## Problem requirements
Please return all lines of the data below containing the string "becomes".

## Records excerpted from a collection
Content starts

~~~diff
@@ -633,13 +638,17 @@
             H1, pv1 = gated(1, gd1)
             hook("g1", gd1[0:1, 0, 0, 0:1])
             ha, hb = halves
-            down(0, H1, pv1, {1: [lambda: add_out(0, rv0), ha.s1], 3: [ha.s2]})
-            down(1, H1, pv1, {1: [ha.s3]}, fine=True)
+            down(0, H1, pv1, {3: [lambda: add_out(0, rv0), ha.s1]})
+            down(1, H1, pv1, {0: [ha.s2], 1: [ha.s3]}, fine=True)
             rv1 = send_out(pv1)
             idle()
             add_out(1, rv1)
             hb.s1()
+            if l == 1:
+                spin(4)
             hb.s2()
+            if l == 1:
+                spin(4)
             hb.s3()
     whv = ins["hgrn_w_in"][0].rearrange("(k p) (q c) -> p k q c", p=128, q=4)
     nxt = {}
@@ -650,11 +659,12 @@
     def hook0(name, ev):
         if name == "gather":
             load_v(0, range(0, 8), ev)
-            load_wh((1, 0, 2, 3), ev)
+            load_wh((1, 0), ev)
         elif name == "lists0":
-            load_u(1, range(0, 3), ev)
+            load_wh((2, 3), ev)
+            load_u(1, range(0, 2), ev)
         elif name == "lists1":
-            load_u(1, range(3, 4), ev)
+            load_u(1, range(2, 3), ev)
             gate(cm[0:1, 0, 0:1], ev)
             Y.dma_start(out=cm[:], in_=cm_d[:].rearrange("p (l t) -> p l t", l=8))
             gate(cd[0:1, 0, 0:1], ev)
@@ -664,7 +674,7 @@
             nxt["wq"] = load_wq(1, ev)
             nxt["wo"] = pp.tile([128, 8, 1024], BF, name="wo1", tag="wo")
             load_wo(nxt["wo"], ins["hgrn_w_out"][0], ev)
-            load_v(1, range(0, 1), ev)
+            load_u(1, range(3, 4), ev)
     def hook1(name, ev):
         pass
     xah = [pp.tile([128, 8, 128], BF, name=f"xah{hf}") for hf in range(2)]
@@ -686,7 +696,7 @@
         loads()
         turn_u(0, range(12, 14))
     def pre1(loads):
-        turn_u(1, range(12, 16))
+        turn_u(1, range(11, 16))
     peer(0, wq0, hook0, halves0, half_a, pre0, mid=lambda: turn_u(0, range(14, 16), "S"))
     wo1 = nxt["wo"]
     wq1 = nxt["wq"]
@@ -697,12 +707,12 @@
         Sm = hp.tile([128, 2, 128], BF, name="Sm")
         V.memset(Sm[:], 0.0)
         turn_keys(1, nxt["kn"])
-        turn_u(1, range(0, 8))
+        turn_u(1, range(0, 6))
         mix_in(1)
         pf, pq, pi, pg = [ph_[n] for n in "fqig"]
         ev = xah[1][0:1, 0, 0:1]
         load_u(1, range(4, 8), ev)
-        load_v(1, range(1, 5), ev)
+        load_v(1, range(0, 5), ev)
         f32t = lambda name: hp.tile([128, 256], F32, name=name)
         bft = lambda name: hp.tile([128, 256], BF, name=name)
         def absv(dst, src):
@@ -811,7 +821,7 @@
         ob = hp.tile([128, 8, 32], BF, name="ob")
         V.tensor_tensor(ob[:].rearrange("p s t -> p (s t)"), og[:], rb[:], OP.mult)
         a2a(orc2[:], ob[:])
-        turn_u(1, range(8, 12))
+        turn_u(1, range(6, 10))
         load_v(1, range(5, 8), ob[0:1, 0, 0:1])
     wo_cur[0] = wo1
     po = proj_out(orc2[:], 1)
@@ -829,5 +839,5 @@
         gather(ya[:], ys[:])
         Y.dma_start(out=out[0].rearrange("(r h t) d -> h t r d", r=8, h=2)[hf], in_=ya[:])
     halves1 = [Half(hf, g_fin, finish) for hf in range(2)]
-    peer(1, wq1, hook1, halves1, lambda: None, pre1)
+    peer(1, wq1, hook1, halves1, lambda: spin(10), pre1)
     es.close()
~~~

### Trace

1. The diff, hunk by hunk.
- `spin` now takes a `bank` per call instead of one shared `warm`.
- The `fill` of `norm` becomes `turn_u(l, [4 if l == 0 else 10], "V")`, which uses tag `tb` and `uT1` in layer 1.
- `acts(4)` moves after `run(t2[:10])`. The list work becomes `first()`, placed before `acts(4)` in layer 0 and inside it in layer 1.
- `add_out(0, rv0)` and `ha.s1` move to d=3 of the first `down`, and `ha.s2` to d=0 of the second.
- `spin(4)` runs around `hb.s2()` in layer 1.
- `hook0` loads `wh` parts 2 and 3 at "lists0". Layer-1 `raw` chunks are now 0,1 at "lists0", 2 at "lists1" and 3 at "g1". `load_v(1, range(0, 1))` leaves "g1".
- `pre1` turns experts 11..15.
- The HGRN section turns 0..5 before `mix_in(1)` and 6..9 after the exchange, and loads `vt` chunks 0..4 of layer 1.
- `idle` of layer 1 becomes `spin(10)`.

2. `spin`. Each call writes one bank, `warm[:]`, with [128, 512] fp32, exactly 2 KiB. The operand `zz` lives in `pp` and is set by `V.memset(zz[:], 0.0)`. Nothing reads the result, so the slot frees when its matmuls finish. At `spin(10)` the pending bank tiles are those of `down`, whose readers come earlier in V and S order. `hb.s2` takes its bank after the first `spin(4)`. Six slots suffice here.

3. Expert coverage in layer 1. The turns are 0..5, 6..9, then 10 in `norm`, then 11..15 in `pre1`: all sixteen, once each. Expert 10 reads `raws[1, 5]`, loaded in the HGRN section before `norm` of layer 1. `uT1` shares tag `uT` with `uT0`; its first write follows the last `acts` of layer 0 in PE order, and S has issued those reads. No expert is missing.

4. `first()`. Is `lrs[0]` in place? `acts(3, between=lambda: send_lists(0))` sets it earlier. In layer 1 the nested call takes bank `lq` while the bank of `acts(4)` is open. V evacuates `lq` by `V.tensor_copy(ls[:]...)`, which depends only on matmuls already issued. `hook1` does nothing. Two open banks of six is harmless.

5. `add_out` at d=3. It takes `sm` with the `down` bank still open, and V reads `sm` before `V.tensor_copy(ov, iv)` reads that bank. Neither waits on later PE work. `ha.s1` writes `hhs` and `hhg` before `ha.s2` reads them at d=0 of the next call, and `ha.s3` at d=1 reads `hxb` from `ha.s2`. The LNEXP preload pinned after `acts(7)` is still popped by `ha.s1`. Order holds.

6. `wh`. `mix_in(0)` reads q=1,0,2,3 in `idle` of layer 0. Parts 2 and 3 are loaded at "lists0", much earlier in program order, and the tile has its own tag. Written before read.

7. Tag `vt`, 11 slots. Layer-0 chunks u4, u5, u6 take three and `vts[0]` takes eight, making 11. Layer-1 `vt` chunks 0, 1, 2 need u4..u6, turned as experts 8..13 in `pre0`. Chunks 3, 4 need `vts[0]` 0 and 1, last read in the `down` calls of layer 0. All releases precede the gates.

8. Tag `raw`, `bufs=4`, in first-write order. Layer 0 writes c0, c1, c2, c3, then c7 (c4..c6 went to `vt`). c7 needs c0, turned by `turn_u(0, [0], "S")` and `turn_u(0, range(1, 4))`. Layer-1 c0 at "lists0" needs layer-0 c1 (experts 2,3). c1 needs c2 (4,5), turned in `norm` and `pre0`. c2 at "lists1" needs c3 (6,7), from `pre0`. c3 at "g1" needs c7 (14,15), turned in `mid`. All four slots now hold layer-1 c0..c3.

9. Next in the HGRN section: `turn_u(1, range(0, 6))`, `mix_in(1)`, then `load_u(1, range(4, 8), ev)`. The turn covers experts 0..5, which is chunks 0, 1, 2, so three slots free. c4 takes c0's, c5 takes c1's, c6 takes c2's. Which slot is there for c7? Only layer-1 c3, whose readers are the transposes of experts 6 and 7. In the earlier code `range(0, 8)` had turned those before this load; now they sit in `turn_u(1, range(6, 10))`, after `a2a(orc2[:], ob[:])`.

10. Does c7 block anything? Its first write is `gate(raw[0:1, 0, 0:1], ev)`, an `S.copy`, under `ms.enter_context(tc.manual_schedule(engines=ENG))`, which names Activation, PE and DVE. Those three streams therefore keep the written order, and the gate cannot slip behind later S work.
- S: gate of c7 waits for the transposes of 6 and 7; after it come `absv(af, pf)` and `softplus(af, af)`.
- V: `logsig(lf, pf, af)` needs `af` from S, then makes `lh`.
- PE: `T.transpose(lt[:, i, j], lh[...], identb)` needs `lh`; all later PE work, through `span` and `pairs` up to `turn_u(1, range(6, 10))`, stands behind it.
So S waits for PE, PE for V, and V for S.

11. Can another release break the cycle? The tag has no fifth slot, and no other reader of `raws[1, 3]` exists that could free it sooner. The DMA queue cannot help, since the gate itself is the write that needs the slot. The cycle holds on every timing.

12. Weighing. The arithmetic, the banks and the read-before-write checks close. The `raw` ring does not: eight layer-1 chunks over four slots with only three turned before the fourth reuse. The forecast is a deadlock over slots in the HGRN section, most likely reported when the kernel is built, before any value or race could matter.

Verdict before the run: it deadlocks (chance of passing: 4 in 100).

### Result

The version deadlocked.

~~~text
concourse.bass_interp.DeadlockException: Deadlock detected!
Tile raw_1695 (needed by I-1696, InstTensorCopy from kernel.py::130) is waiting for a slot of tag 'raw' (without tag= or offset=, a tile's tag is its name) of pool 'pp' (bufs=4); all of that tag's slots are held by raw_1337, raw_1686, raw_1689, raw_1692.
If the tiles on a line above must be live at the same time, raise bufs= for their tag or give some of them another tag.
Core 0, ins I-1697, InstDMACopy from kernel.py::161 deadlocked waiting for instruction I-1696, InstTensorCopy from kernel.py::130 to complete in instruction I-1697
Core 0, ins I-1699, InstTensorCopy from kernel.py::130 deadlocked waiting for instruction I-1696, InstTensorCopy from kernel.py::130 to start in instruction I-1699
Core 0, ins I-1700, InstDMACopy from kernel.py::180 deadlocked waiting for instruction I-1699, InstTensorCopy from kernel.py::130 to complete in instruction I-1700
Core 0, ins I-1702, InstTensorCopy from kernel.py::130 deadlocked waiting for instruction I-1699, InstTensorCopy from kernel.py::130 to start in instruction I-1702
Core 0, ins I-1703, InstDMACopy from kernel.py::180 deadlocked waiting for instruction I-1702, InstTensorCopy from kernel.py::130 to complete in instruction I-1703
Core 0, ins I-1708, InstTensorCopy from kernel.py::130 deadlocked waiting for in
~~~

Content ends

## Answer to the problem
- The `fill` of `norm` becomes `turn_u(l, [4 if l == 0 else 10], "V")`, which uses tag `tb` and `uT1` in layer 1.
- `acts(4)` moves after `run(t2[:10])`. The list work becomes `first()`, placed before `acts(4)` in layer 0 and inside it in layer 1.
- `idle` of layer 1 becomes `spin(10)`.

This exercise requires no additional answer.